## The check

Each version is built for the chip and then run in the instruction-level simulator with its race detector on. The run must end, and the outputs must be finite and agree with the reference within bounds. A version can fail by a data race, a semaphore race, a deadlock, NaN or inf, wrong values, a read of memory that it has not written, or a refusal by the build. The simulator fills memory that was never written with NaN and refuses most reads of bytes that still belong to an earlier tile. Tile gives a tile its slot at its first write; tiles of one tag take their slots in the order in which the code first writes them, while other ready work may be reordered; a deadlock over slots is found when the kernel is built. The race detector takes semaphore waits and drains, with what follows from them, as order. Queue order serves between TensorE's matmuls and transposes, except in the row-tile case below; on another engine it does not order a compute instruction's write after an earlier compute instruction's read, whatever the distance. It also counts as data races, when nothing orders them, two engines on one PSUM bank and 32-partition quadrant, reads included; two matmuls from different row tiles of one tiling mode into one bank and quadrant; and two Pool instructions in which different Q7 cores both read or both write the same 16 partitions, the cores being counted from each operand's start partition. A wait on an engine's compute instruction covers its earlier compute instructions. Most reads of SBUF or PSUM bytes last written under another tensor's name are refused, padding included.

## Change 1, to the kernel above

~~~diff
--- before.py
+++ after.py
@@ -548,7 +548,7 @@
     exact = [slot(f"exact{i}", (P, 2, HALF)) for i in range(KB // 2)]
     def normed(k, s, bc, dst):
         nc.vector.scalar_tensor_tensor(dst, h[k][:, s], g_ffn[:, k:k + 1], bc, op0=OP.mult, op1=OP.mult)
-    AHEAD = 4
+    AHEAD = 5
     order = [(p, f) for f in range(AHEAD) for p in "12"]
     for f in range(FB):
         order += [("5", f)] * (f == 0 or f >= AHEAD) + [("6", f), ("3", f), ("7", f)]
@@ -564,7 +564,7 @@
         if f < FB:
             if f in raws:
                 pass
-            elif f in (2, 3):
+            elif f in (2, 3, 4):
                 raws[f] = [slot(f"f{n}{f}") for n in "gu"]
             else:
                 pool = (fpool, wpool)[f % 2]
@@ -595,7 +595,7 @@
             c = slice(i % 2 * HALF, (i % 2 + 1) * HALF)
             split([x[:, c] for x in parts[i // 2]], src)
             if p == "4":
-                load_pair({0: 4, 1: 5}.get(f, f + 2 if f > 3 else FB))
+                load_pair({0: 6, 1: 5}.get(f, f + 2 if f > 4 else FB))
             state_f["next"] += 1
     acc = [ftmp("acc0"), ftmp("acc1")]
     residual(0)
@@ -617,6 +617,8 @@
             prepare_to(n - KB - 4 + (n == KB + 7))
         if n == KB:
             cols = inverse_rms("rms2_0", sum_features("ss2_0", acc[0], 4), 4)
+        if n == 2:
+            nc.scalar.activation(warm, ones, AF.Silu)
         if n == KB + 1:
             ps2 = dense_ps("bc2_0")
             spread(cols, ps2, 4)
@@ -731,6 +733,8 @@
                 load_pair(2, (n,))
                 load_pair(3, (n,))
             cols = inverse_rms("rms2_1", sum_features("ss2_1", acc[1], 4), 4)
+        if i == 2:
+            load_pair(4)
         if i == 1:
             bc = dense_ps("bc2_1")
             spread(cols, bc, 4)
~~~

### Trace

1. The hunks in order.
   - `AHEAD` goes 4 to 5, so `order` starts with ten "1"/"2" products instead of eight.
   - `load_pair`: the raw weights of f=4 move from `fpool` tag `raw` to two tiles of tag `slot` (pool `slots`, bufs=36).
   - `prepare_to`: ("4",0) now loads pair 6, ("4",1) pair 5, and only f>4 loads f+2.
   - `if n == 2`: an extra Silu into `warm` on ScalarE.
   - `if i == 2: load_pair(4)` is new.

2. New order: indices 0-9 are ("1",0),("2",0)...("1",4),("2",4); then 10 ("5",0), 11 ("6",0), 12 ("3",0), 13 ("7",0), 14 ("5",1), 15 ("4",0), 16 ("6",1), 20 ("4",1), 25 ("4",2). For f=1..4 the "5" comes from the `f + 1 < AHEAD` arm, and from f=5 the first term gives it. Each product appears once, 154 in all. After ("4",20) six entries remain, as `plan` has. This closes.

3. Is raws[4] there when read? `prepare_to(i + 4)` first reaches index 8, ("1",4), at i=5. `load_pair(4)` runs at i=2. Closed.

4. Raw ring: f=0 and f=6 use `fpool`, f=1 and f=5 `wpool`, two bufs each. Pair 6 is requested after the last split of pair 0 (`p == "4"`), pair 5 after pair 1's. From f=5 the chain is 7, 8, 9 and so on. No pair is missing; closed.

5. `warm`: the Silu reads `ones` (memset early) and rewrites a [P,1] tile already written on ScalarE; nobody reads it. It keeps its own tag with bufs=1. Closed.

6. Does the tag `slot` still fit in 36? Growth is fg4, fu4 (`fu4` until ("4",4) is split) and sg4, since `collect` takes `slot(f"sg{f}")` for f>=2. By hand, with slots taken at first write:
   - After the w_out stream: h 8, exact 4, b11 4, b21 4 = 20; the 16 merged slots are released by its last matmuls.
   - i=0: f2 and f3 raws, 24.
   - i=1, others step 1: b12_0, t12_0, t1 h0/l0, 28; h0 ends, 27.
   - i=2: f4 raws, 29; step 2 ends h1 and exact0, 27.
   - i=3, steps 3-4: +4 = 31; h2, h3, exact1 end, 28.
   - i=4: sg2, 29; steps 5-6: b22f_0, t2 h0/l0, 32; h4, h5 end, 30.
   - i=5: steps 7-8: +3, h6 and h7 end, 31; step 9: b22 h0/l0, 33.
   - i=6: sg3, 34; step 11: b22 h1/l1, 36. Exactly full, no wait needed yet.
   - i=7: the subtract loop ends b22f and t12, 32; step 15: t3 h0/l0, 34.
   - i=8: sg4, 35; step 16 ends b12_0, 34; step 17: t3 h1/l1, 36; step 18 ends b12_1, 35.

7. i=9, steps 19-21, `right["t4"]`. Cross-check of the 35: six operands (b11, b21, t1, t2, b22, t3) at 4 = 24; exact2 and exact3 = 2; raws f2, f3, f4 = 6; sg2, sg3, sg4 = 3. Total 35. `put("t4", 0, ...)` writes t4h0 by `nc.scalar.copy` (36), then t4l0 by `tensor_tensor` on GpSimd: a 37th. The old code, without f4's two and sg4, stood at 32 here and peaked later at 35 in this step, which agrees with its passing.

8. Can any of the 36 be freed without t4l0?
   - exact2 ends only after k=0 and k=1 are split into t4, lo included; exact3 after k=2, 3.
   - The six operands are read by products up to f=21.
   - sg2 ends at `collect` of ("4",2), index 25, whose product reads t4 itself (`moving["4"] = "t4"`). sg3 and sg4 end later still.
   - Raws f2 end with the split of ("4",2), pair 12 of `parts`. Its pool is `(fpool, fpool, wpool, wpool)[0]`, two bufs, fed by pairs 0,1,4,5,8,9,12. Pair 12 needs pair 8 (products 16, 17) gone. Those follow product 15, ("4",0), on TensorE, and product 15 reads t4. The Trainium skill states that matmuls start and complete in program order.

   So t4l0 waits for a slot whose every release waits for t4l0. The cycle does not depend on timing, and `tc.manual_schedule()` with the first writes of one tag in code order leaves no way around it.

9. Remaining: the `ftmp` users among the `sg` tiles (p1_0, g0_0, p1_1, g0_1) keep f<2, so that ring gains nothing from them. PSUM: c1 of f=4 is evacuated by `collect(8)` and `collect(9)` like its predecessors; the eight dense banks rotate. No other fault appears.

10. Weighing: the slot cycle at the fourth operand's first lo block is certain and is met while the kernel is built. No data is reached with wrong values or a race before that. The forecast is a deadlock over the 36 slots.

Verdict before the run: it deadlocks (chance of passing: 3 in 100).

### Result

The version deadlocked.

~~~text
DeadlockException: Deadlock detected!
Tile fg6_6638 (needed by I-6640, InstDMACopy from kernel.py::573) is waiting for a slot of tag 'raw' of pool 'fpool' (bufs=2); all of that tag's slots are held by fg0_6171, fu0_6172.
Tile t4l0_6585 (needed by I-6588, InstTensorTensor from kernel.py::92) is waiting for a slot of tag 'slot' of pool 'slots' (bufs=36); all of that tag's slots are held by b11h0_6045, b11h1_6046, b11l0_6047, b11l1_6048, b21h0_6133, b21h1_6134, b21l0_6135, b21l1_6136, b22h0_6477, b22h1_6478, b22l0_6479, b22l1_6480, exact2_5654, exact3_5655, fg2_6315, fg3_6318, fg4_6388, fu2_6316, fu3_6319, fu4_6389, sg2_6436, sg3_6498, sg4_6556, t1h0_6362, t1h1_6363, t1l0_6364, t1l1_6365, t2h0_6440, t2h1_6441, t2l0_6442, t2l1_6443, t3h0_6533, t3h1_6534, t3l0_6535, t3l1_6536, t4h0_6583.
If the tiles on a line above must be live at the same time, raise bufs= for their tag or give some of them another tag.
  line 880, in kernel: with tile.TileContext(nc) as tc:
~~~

• Your task: Retype the entries above exactly, but only from the line containing "- i=2: f4 raws, 29;" through the line containing "So t4l0 waits", both included.

• Result for this task:
   - i=2: f4 raws, 29; step 2 ends h1 and exact0, 27.
   - i=3, steps 3-4: +4 = 31; h2, h3, exact1 end, 28.
   - i=4: sg2, 29; steps 5-6: b22f_0, t2 h0/l0, 32; h4, h5 end, 30.
   - i=5: steps 7-8: +3, h6 and h7 end, 31; step 9: b22 h0/l0, 33.
   - i=6: sg3, 34; step 11: b22 h1/l1, 36. Exactly full, no wait needed yet.
   - i=7: the subtract loop ends b22f and t12, 32; step 15: t3 h0/l0, 34.
   - i=8: sg4, 35; step 16 ends b12_0, 34; step 17: t3 h1/l1, 36; step 18 ends b12_1, 35.

7. i=9, steps 19-21, `right["t4"]`. Cross-check of the 35: six operands (b11, b21, t1, t2, b22, t3) at 4 = 24; exact2 and exact3 = 2; raws f2, f3, f4 = 6; sg2, sg3, sg4 = 3. Total 35. `put("t4", 0, ...)` writes t4h0 by `nc.scalar.copy` (36), then t4l0 by `tensor_tensor` on GpSimd: a 37th. The old code, without f4's two and sg4, stood at 32 here and peaked later at 35 in this step, which agrees with its passing.

8. Can any of the 36 be freed without t4l0?
   - exact2 ends only after k=0 and k=1 are split into t4, lo included; exact3 after k=2, 3.
   - The six operands are read by products up to f=21.
   - sg2 ends at `collect` of ("4",2), index 25, whose product reads t4 itself (`moving["4"] = "t4"`). sg3 and sg4 end later still.
   - Raws f2 end with the split of ("4",2), pair 12 of `parts`. Its pool is `(fpool, fpool, wpool, wpool)[0]`, two bufs, fed by pairs 0,1,4,5,8,9,12. Pair 12 needs pair 8 (products 16, 17) gone. Those follow product 15, ("4",0), on TensorE, and product 15 reads t4. The Trainium skill states that matmuls start and complete in program order.

   So t4l0 waits for a slot whose every release waits for t4l0. The cycle does not depend on timing, and `tc.manual_schedule()` with the first writes of one tag in code order leaves no way around it.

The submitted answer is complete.